## Activity
Of all the lines in the records below, copy only those that contain the string "rearrange".

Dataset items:

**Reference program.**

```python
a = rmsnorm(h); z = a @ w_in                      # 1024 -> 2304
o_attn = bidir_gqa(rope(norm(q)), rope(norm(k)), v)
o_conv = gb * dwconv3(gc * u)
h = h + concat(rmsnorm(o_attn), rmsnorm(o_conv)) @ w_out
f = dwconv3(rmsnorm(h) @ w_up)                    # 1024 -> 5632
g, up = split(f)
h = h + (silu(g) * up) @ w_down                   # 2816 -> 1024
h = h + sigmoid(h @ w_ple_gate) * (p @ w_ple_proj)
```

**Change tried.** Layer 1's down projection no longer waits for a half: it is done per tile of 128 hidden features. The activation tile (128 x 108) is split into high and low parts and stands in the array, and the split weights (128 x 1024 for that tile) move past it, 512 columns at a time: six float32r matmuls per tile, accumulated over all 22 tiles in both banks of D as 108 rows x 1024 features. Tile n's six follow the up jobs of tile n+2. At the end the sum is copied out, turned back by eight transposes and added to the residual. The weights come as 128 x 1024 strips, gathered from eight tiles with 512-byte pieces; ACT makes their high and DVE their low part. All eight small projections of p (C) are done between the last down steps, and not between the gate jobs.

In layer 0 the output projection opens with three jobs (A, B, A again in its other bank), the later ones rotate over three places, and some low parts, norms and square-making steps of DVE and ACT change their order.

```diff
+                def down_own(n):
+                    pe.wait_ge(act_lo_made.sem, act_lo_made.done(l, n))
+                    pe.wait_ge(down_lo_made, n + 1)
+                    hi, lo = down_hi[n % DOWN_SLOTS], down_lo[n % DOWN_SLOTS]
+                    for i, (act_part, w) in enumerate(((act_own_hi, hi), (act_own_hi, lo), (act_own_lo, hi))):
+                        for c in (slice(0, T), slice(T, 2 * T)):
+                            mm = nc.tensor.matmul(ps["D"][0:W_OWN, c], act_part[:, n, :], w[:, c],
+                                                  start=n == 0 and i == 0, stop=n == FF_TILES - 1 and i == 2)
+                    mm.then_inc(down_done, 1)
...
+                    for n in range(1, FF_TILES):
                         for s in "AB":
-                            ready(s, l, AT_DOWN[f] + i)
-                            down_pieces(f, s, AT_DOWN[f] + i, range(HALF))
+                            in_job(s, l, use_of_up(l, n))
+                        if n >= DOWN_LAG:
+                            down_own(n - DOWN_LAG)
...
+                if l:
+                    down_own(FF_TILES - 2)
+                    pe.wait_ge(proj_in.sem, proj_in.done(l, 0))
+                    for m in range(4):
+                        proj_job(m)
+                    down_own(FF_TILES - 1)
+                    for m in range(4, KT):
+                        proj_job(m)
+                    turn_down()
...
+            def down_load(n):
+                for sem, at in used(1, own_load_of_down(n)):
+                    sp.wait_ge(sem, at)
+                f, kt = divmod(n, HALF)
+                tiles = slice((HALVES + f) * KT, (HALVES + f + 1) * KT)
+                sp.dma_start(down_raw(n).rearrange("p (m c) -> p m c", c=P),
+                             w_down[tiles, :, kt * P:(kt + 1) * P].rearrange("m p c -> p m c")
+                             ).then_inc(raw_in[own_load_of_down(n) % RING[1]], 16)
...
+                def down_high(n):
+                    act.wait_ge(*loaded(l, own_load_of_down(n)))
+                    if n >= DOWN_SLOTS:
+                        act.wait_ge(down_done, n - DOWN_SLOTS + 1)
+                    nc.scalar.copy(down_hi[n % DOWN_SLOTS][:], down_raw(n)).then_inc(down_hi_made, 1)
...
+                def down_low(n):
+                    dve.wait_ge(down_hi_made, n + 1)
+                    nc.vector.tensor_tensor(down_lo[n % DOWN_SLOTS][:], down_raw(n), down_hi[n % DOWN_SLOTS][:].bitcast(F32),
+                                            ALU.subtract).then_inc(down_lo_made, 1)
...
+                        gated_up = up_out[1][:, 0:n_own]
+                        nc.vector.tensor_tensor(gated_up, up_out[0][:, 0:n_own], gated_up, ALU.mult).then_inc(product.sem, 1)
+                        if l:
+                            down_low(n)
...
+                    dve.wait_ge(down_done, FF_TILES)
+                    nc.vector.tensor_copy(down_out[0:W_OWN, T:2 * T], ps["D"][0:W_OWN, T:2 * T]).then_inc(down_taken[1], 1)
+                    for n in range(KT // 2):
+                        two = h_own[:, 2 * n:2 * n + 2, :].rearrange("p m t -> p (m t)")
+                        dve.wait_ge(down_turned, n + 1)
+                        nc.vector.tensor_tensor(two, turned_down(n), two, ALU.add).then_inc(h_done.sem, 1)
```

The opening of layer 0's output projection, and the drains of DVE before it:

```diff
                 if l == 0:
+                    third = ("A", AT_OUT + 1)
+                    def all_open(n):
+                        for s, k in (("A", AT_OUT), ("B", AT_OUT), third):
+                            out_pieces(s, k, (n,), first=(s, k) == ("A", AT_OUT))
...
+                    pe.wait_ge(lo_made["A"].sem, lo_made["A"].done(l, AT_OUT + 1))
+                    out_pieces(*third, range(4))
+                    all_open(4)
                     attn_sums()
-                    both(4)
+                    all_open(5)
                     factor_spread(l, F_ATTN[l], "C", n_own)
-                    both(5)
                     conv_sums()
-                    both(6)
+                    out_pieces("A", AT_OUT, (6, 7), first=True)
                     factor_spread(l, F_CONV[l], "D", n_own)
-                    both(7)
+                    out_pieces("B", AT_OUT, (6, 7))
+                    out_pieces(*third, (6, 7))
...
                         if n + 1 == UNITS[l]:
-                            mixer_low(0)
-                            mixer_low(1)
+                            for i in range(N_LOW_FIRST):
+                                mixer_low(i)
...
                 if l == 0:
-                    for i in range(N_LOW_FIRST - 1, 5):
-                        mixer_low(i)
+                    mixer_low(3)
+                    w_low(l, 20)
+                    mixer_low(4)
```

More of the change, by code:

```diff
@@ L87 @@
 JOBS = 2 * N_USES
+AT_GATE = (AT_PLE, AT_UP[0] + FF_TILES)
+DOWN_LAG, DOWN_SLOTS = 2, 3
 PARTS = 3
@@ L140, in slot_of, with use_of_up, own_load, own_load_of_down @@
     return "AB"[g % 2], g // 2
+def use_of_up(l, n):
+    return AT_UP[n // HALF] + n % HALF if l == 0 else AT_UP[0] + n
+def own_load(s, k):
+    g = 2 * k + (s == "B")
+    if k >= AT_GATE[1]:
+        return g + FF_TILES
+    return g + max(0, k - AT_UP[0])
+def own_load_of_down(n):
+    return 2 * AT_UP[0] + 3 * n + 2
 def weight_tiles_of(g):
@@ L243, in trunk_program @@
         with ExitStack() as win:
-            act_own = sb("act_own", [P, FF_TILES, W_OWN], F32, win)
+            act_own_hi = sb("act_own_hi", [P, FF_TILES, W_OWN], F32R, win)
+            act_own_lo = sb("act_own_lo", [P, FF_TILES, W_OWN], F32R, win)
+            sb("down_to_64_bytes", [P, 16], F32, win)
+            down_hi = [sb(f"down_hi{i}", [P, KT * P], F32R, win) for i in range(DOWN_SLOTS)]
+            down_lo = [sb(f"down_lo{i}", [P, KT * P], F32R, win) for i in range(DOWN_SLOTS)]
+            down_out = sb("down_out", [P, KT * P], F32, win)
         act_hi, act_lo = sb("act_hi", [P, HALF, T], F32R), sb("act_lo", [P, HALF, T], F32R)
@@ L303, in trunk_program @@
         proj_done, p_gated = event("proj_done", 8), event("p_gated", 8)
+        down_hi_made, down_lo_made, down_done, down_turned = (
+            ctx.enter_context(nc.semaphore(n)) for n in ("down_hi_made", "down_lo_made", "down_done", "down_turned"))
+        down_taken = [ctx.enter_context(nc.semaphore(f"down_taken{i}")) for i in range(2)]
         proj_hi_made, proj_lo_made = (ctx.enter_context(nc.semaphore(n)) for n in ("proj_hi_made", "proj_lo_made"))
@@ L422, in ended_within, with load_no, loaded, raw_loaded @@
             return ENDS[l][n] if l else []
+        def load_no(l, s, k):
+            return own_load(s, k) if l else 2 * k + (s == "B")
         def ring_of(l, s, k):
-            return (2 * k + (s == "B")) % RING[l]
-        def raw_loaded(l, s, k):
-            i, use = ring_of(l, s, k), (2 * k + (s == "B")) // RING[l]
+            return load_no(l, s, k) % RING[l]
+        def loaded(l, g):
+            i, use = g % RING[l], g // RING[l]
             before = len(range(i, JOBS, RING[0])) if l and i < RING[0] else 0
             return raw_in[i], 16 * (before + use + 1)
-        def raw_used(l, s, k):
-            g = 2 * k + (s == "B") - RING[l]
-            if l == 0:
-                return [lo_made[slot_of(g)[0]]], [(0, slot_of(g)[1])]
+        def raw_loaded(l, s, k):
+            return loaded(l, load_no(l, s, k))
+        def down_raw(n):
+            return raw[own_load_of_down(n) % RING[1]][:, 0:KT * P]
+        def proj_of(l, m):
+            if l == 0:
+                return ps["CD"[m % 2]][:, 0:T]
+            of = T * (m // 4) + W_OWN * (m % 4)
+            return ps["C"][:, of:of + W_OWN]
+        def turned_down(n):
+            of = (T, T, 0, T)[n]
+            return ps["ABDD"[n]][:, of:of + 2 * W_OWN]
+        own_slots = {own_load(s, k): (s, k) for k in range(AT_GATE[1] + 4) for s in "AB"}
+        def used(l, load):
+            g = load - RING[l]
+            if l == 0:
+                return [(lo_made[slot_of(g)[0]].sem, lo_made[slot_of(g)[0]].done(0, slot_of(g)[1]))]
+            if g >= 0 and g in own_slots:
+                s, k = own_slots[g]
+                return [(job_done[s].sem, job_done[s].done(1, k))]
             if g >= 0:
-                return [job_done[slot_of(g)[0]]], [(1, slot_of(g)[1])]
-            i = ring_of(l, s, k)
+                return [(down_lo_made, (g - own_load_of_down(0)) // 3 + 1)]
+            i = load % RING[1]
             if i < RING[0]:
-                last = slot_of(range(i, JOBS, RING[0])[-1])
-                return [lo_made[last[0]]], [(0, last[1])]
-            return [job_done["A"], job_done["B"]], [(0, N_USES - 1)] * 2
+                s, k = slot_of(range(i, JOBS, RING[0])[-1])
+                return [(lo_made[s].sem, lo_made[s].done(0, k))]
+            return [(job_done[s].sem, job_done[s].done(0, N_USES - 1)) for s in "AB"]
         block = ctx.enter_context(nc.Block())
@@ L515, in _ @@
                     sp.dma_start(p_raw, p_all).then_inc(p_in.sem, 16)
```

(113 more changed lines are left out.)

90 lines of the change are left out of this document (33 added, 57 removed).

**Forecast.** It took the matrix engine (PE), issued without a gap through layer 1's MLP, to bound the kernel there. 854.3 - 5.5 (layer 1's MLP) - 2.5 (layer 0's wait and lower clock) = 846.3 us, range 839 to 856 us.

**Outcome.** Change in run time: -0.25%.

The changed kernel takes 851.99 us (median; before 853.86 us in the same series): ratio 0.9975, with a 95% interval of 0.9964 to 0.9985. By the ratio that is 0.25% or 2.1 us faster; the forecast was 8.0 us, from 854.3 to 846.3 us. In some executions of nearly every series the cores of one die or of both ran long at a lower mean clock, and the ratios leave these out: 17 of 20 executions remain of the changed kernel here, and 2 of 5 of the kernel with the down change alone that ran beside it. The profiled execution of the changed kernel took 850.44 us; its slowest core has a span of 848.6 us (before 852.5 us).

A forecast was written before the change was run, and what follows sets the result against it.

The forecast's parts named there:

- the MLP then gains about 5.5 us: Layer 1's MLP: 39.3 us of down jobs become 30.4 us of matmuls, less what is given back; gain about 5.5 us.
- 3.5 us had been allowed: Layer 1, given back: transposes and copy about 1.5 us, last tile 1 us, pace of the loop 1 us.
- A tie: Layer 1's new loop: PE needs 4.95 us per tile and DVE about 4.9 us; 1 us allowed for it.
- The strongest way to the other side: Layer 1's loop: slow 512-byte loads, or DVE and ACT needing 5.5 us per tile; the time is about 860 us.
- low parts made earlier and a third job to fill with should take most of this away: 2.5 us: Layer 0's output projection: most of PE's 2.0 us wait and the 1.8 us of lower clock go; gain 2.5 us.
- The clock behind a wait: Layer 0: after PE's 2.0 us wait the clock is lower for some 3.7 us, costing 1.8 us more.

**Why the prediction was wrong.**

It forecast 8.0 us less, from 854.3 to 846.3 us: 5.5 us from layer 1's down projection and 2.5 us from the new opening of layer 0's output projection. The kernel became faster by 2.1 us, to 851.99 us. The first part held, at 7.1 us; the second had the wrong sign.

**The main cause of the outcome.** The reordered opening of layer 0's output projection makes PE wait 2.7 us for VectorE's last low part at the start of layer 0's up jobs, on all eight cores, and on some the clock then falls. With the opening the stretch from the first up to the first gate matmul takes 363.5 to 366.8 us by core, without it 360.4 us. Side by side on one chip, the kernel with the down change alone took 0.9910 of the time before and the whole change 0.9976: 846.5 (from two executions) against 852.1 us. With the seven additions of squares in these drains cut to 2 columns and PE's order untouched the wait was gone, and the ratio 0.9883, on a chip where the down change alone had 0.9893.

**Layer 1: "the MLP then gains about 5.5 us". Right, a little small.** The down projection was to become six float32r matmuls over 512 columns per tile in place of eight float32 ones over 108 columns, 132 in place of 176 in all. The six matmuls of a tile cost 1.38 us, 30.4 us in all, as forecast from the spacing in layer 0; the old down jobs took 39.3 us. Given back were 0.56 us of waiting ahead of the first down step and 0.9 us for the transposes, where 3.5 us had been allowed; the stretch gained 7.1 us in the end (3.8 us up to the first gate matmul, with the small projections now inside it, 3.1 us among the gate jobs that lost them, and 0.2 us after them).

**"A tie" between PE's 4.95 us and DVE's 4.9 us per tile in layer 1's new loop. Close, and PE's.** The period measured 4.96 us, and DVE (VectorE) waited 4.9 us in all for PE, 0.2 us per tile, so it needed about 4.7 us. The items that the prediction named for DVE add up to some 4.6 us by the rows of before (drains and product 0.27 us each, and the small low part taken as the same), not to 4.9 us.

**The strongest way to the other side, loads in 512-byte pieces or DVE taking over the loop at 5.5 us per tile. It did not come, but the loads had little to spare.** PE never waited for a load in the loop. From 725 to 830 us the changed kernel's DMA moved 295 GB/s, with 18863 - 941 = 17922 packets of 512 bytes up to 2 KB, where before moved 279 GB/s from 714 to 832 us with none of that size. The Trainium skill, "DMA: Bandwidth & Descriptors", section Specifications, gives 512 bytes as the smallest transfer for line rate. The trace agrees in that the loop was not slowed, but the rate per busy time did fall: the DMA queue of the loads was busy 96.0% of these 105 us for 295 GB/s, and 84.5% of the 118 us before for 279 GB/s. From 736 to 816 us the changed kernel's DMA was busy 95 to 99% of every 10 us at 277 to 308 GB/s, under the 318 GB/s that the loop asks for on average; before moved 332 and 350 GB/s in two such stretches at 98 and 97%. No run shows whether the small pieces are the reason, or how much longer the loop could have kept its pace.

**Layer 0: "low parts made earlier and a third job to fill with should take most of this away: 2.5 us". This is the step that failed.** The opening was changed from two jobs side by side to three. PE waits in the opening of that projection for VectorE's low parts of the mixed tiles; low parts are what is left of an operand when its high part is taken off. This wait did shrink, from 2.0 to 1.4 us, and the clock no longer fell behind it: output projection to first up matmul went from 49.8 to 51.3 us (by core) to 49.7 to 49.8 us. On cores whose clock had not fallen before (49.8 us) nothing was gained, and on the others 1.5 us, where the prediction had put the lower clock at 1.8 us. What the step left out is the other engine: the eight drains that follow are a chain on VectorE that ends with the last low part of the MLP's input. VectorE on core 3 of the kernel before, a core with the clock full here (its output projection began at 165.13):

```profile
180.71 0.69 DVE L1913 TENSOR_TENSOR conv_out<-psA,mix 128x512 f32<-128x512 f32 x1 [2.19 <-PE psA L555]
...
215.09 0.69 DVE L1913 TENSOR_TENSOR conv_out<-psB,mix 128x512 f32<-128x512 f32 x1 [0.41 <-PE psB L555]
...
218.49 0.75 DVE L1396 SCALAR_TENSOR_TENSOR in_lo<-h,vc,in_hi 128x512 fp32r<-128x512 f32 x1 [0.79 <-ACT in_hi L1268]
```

## Worked solution
+                sp.dma_start(down_raw(n).rearrange("p (m c) -> p m c", c=P),
+                             w_down[tiles, :, kt * P:(kt + 1) * P].rearrange("m p c -> p m c")
+                        two = h_own[:, 2 * n:2 * n + 2, :].rearrange("p m t -> p (m t)")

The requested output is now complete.